◆ **What to do**
Using the listing below, set down exactly the lines starting at the line that contains "No shape, index, tag" and ending at the line that contains "2. In what order", both included, and no others.

◆ **Data provided**
● ● ●

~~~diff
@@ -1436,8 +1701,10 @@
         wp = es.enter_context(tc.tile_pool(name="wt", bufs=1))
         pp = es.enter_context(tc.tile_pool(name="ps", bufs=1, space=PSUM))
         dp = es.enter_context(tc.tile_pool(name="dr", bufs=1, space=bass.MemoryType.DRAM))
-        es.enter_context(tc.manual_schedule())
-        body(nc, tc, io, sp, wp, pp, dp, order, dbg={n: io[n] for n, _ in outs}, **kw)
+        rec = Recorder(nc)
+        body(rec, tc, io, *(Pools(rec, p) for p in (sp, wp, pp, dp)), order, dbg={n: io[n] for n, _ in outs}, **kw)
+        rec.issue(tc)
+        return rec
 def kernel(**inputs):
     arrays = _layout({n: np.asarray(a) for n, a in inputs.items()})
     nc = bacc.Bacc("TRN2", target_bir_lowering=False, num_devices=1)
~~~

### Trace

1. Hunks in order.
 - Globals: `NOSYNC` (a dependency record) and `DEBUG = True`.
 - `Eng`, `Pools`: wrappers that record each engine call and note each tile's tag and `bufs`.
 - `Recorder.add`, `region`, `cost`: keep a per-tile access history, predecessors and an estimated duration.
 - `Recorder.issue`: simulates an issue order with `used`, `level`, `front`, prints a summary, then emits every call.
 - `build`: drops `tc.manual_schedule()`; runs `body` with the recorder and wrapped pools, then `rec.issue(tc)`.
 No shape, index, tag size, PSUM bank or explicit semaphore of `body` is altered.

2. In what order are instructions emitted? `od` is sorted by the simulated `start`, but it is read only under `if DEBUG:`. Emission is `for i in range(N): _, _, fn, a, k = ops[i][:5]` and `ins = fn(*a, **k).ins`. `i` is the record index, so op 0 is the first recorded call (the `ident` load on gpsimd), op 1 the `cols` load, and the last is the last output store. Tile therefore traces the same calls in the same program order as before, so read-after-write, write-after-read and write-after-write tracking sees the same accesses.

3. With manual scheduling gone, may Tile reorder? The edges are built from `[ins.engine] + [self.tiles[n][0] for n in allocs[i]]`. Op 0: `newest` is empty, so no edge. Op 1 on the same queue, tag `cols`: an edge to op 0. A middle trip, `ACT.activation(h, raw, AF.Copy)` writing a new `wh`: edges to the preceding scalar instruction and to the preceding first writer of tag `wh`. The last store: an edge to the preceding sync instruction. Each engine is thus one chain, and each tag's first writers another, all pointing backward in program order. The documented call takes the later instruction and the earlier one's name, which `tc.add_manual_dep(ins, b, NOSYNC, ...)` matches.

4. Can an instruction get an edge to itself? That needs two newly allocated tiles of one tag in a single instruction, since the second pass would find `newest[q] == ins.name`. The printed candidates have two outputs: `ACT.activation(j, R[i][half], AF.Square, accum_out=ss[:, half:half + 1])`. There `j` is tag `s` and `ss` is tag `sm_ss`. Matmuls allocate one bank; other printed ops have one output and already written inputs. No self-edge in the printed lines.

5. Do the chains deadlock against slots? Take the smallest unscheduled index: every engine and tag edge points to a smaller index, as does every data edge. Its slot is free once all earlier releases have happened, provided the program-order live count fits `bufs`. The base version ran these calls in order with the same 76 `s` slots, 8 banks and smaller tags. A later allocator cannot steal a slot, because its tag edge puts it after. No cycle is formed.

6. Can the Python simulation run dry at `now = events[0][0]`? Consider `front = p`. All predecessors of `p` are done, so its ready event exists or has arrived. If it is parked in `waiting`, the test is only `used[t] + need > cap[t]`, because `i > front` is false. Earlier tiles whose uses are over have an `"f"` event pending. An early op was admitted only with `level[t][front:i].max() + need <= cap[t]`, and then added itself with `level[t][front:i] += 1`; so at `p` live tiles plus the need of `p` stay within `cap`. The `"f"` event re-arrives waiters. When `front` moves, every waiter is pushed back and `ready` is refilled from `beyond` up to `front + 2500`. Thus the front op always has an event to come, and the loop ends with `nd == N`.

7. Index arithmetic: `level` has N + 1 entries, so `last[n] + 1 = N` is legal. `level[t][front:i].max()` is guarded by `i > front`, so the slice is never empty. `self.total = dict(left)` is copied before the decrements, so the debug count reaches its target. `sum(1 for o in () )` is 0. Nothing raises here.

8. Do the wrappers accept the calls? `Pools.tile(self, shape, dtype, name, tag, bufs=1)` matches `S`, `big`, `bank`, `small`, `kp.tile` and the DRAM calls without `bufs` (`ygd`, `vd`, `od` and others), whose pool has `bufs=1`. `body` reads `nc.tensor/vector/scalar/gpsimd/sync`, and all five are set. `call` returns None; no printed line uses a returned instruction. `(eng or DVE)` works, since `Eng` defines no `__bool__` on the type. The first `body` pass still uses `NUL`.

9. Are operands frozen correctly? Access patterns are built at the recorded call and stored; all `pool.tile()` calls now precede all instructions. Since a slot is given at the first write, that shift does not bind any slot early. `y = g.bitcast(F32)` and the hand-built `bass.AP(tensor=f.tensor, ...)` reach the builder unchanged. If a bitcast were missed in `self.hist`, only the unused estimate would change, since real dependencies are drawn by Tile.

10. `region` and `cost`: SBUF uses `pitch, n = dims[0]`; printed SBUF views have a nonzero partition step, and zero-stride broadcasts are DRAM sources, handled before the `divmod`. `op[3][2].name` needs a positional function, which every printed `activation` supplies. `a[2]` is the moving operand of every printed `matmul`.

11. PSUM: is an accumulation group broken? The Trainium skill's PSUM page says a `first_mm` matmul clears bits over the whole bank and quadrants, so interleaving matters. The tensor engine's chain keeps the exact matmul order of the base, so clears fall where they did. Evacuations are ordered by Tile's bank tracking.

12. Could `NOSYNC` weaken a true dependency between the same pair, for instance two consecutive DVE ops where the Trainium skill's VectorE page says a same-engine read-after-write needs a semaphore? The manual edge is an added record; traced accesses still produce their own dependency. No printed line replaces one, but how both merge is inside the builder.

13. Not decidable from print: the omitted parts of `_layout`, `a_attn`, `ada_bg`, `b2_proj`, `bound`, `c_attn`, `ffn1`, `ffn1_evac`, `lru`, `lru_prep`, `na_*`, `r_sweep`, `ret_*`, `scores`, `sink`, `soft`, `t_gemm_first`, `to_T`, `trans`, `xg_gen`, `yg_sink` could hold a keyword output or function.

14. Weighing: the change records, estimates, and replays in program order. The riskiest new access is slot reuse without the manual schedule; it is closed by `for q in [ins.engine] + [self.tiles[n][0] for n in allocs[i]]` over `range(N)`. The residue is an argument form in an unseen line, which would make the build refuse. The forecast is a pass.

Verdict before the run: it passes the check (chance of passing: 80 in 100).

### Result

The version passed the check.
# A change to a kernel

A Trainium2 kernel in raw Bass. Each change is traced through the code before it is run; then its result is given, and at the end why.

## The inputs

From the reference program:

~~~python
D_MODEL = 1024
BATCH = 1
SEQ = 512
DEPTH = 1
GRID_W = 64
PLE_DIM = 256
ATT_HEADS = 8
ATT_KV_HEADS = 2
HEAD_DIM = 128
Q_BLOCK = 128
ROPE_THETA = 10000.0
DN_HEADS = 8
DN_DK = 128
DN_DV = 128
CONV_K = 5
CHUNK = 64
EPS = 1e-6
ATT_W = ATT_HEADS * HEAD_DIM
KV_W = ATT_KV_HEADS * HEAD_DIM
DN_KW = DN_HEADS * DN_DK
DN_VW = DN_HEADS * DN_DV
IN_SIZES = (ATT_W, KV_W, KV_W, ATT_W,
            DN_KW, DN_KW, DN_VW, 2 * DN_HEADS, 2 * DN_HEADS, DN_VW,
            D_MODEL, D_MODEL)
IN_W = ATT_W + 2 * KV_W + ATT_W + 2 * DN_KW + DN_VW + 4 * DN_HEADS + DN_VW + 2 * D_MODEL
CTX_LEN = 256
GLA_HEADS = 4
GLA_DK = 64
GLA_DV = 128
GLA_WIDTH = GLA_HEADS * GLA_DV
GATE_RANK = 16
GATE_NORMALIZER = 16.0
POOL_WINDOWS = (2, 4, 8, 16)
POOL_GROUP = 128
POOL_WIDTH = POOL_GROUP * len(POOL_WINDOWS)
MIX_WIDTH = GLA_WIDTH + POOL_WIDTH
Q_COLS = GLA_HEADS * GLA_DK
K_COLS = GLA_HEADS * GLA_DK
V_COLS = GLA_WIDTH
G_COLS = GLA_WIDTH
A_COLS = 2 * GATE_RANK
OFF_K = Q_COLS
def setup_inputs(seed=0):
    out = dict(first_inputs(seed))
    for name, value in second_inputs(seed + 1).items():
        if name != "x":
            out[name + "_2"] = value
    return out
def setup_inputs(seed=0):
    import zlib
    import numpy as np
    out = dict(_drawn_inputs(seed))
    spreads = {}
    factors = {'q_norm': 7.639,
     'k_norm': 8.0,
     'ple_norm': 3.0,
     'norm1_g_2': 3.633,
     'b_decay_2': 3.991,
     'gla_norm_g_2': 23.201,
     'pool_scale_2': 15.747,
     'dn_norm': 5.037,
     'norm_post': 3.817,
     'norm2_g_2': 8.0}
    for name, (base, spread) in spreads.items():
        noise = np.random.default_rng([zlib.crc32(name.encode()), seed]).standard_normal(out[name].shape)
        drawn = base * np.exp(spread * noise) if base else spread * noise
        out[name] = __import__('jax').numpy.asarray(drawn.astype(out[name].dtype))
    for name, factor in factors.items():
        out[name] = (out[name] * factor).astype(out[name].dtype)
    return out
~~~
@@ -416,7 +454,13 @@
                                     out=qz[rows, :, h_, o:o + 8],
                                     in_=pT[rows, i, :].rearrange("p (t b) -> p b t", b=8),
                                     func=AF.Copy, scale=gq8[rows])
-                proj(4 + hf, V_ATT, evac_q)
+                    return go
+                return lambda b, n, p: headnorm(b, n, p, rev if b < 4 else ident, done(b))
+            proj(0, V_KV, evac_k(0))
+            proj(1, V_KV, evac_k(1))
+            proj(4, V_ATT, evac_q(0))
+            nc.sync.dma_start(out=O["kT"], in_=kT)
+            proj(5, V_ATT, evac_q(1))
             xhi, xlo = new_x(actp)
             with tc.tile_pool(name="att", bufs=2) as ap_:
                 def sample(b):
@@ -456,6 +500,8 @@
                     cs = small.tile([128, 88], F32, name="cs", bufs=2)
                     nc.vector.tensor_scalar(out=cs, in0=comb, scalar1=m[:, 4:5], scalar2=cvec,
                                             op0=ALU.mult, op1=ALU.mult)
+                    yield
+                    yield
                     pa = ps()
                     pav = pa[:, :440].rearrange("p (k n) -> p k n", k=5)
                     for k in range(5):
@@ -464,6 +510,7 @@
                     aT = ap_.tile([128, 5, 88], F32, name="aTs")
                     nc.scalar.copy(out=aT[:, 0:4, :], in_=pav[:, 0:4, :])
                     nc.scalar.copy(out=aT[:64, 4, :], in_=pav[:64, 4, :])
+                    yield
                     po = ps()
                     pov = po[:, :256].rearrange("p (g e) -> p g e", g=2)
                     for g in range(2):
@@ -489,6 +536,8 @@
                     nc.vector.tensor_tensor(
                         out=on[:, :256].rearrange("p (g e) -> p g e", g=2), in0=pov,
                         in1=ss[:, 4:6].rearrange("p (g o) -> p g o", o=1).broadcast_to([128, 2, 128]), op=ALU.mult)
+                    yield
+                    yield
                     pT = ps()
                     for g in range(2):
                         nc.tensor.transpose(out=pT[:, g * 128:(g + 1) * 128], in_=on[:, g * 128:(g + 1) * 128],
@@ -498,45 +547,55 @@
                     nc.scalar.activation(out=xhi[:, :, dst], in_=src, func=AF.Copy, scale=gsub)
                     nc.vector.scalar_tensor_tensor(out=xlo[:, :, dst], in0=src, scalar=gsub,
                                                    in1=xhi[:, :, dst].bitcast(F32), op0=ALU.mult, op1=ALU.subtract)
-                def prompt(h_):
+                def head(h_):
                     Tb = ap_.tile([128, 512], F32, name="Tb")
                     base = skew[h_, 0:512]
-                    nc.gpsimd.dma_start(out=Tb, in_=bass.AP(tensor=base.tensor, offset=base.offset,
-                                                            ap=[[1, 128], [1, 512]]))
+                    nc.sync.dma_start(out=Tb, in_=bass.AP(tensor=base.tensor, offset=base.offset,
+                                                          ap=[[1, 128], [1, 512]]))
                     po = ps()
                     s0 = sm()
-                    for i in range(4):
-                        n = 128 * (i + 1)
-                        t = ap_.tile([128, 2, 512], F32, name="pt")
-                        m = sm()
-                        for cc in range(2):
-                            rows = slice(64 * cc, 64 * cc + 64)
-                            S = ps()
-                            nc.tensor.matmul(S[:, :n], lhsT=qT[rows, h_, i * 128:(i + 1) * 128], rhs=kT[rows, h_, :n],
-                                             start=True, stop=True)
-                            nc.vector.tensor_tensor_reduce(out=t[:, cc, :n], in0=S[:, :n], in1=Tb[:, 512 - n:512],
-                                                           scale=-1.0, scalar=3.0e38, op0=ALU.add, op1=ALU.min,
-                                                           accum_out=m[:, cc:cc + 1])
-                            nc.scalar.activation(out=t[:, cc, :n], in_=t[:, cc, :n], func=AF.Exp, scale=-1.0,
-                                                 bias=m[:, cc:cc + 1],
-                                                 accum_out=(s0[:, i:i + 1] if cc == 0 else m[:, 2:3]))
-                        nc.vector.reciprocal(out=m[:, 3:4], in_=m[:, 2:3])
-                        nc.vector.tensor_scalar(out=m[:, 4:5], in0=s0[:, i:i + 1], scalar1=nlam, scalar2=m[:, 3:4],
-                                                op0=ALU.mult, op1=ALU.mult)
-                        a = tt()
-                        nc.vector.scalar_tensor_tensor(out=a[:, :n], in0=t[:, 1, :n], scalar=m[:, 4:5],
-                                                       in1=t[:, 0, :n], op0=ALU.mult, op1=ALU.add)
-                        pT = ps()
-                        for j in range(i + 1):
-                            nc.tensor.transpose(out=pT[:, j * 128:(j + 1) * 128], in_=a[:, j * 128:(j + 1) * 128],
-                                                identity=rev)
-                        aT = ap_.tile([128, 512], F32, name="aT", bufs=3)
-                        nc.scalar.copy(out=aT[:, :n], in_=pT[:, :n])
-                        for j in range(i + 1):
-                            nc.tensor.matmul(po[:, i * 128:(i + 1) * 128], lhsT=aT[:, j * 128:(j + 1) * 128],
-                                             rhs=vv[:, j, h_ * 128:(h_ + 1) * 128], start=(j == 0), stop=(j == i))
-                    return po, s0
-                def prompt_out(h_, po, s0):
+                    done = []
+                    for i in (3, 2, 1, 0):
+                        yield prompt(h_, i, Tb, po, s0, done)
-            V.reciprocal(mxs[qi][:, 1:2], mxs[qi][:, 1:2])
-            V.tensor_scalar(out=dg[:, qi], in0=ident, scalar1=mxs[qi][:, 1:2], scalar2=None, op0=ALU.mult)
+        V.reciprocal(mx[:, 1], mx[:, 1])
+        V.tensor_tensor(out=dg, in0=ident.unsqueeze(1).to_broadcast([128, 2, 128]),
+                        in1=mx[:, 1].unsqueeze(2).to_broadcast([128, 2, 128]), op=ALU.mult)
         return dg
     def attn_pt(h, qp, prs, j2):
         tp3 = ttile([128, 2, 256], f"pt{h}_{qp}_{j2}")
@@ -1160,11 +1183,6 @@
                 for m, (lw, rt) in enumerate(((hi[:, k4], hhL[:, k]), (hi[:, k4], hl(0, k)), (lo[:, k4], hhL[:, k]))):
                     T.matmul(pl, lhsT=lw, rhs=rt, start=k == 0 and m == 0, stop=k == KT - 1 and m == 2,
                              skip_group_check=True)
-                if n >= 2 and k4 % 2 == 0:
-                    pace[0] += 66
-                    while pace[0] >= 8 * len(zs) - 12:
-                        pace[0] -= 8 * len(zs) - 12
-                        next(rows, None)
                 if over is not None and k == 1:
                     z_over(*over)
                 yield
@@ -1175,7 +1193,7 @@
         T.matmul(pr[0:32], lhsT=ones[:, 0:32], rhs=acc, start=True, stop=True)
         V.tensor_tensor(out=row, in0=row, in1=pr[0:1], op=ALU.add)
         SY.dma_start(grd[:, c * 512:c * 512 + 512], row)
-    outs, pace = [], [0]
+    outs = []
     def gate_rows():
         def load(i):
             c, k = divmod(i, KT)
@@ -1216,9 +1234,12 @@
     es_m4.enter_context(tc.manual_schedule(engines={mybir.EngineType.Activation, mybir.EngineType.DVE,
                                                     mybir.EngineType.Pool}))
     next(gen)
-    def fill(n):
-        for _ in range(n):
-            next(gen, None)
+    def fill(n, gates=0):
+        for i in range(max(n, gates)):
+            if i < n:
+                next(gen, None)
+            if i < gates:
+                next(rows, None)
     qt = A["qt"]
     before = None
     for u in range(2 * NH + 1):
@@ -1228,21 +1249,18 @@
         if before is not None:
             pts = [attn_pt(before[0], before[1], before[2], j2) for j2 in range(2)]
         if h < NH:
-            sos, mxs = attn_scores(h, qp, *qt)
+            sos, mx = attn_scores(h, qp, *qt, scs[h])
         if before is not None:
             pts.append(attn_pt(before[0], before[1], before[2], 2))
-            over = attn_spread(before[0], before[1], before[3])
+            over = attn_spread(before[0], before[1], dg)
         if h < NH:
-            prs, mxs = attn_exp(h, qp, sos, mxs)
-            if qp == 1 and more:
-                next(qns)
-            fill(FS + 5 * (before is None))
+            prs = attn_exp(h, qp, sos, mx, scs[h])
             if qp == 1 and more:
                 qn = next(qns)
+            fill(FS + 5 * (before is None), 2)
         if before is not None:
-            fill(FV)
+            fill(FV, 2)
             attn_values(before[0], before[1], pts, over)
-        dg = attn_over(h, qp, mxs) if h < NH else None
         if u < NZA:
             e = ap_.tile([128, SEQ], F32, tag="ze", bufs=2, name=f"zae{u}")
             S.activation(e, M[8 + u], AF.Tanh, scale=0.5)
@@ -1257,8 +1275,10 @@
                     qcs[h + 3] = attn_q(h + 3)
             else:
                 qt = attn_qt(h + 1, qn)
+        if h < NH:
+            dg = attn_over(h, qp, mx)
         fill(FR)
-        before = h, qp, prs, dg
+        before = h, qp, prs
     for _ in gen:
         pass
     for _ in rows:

● ● ●

◆ **Task answer**
 No shape, index, tag size, PSUM bank or explicit semaphore of `body` is altered.

2. In what order are instructions emitted? `od` is sorted by the simulated `start`, but it is read only under `if DEBUG:`. Emission is `for i in range(N): _, _, fn, a, k = ops[i][:5]` and `ins = fn(*a, **k).ins`. `i` is the record index, so op 0 is the first recorded call (the `ident` load on gpsimd), op 1 the `cols` load, and the last is the last output store. Tile therefore traces the same calls in the same program order as before, so read-after-write, write-after-read and write-after-write tracking sees the same accesses.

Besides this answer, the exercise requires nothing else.